*Records provided:*
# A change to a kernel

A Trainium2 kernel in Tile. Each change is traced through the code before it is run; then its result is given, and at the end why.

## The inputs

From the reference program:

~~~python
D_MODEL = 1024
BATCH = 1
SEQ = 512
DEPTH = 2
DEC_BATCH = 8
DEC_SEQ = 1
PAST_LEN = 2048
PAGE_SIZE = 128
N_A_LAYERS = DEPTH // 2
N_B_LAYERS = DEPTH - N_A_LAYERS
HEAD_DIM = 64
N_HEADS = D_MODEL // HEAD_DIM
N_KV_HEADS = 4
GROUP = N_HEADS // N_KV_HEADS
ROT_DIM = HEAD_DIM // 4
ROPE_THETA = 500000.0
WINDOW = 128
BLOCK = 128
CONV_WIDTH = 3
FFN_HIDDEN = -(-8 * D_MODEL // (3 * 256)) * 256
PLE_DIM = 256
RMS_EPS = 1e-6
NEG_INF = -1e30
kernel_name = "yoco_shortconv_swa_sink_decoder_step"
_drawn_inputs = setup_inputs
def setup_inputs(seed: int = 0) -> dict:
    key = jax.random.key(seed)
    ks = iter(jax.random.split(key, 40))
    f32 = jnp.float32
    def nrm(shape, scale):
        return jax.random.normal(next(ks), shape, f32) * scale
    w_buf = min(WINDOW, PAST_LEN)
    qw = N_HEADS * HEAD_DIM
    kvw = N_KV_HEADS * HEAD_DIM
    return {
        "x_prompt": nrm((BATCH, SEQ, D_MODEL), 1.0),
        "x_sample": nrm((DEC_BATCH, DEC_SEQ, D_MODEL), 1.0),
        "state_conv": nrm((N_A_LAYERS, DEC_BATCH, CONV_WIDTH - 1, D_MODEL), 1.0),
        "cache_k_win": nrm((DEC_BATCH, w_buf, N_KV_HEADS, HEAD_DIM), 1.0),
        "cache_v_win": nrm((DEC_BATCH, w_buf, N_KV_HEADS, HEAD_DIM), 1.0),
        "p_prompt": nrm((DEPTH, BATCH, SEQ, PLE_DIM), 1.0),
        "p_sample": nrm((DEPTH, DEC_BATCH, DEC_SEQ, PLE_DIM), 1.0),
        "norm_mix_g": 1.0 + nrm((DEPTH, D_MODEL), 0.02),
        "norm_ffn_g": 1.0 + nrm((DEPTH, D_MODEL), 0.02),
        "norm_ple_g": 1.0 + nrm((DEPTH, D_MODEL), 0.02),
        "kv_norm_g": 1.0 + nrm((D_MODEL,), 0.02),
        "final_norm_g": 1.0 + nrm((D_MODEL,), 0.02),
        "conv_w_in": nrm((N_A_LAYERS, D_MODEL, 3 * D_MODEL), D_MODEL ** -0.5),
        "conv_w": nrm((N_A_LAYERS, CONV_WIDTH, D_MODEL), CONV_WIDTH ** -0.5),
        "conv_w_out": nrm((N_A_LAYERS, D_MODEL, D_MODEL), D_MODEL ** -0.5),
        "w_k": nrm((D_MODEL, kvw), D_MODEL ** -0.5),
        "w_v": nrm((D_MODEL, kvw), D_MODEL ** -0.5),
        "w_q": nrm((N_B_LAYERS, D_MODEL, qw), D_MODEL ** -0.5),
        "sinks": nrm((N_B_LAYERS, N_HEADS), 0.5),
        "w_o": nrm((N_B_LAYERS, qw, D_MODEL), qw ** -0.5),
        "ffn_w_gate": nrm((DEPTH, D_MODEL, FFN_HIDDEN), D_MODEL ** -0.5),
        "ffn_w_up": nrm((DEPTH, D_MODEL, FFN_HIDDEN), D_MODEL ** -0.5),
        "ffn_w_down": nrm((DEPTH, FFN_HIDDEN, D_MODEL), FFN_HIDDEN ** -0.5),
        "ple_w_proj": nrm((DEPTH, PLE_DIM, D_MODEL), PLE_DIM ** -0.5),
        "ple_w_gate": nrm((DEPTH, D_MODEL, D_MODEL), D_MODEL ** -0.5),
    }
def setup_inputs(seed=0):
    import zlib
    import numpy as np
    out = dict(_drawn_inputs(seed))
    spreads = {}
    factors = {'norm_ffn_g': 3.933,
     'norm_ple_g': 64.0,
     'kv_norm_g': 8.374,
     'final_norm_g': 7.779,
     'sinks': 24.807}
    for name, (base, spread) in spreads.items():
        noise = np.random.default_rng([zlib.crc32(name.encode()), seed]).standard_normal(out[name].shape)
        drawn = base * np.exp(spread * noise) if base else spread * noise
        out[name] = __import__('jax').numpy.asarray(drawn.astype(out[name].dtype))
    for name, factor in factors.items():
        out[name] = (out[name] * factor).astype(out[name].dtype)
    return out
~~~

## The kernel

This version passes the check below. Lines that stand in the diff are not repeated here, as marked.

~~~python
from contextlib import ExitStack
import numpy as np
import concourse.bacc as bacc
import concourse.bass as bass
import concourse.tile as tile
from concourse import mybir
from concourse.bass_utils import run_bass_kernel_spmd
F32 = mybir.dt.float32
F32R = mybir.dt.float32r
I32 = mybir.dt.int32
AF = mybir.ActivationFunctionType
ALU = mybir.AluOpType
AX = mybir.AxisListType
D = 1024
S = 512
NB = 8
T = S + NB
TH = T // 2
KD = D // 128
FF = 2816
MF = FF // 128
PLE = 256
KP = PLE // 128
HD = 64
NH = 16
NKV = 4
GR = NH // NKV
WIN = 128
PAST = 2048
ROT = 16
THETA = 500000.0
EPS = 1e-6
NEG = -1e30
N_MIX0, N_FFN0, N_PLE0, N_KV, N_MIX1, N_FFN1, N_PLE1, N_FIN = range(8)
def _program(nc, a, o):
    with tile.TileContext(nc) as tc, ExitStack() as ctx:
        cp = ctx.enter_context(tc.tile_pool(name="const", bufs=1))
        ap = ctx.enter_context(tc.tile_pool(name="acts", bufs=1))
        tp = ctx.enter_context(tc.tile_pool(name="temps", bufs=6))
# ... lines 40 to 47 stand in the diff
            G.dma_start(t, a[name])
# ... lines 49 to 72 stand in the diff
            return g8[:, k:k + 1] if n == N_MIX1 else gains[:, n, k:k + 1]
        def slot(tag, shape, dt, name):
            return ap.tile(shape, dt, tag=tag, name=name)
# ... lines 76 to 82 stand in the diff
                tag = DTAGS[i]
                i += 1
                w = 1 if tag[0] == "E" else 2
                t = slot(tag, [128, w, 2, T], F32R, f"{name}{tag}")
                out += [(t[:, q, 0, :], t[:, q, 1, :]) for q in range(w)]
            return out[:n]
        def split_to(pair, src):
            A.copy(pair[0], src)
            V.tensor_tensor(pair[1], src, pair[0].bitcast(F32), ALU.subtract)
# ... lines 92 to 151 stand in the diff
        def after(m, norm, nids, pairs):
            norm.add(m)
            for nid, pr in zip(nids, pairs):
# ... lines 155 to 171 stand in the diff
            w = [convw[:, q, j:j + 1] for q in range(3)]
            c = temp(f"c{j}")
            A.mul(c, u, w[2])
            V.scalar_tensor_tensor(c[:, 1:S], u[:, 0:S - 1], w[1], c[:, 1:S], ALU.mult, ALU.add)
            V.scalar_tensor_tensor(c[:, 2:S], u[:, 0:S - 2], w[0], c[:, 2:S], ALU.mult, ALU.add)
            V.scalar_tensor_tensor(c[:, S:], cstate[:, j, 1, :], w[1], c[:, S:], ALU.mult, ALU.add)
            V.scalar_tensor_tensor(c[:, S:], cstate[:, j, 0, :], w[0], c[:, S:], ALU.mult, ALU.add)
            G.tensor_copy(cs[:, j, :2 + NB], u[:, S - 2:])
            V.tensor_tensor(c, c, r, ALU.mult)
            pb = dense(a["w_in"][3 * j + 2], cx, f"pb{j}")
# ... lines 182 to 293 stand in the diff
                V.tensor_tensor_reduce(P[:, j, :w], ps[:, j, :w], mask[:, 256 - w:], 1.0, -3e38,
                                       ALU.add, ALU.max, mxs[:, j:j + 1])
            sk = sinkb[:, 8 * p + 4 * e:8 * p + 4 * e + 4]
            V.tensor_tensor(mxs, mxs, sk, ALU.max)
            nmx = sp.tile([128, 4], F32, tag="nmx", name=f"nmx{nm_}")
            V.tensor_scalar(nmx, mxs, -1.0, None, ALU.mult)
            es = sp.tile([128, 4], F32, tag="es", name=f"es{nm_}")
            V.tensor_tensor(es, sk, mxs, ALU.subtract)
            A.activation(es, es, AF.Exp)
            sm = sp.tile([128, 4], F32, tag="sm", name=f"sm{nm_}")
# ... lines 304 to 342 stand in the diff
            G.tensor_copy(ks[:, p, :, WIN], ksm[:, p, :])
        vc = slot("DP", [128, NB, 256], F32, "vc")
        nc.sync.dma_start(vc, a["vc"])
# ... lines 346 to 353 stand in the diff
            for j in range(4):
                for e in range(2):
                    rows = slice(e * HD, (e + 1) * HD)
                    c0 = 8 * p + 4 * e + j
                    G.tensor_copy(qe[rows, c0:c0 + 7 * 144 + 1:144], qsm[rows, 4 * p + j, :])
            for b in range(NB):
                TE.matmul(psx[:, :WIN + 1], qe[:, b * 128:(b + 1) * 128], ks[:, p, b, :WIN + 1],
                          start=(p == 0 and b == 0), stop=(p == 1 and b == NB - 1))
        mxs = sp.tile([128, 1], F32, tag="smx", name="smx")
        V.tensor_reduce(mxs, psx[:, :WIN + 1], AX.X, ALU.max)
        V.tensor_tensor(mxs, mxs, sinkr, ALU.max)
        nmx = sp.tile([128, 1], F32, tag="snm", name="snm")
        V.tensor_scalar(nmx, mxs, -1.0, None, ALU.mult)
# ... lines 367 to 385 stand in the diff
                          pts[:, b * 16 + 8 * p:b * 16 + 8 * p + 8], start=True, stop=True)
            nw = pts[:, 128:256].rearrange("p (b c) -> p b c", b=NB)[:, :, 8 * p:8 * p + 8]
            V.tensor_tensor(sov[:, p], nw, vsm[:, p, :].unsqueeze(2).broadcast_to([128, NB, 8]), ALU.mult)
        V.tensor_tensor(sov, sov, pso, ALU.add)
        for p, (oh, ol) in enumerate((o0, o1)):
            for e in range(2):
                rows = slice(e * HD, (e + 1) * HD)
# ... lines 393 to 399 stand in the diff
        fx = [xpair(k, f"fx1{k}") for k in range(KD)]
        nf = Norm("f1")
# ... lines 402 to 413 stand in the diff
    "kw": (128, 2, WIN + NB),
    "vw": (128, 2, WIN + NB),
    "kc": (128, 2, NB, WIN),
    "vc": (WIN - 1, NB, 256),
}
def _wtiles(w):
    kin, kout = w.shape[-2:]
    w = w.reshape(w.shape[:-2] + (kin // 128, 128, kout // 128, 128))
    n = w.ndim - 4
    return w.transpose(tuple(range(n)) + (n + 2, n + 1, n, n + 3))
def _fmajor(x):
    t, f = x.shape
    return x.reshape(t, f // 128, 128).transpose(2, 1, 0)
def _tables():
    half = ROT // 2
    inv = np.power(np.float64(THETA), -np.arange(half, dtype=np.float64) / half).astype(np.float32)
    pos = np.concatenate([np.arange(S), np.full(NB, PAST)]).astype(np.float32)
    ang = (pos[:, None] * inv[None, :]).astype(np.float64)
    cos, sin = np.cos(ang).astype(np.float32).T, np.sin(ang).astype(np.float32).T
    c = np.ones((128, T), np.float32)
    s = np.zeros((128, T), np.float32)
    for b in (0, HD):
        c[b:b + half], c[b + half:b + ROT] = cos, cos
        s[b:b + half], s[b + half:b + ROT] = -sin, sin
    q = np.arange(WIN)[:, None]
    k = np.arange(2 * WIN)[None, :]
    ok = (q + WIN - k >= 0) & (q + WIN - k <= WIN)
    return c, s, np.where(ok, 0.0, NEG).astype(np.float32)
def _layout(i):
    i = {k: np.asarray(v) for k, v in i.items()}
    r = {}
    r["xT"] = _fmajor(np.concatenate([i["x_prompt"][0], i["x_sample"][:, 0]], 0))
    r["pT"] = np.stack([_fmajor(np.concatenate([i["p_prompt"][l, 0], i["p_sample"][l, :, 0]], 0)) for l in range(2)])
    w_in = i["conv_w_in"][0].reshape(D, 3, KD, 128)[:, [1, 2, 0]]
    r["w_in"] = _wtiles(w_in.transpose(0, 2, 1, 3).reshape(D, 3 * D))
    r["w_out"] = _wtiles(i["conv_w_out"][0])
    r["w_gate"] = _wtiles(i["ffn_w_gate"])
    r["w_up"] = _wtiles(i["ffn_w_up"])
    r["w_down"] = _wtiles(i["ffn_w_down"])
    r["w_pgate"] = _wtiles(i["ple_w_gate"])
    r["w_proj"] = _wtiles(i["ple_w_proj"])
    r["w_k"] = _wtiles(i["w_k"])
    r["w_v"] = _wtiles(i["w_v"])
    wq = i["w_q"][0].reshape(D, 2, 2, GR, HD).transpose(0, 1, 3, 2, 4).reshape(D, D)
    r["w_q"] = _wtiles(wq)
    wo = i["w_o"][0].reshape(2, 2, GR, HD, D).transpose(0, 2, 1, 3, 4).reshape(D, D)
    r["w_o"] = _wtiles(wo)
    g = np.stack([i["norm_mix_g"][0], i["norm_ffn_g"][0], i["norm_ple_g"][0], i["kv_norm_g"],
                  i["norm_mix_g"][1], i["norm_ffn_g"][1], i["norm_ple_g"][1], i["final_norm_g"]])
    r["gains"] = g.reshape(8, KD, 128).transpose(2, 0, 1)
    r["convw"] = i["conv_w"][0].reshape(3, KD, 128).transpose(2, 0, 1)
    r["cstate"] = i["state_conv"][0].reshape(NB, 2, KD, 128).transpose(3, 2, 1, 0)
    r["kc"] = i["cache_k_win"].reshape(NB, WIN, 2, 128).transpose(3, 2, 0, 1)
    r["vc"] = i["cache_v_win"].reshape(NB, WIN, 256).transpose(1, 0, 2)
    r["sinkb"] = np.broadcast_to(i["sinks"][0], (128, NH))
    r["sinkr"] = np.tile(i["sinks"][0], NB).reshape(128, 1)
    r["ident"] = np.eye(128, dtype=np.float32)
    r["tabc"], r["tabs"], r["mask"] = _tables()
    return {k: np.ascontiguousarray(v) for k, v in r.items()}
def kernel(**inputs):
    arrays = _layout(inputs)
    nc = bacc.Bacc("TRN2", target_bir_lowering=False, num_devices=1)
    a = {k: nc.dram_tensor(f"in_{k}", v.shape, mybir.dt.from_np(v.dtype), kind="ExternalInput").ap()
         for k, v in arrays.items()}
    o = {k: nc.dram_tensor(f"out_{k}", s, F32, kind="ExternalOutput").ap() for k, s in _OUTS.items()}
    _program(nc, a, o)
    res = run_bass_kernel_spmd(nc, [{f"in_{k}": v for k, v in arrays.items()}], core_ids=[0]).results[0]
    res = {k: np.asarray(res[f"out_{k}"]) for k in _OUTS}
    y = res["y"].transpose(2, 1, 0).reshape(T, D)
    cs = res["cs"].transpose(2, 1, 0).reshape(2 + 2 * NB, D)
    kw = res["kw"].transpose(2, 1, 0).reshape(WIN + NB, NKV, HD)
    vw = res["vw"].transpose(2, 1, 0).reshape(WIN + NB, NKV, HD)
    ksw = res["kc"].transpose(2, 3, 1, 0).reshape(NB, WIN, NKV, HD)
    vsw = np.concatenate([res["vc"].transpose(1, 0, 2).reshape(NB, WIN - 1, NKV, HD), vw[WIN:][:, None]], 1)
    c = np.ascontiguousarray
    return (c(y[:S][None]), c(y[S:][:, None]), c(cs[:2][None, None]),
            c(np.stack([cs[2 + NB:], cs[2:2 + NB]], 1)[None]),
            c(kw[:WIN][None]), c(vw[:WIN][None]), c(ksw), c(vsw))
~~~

*What you need to do:*
Each line from the top of the data, up to and including the line that contains "N_A_LAYERS = DEPTH // 2", should be set down exactly.

*Exercise output:*
# A change to a kernel

A Trainium2 kernel in Tile. Each change is traced through the code before it is run; then its result is given, and at the end why.

## The inputs

From the reference program:

~~~python
D_MODEL = 1024
BATCH = 1
SEQ = 512
DEPTH = 2
DEC_BATCH = 8
DEC_SEQ = 1
PAST_LEN = 2048
PAGE_SIZE = 128
N_A_LAYERS = DEPTH // 2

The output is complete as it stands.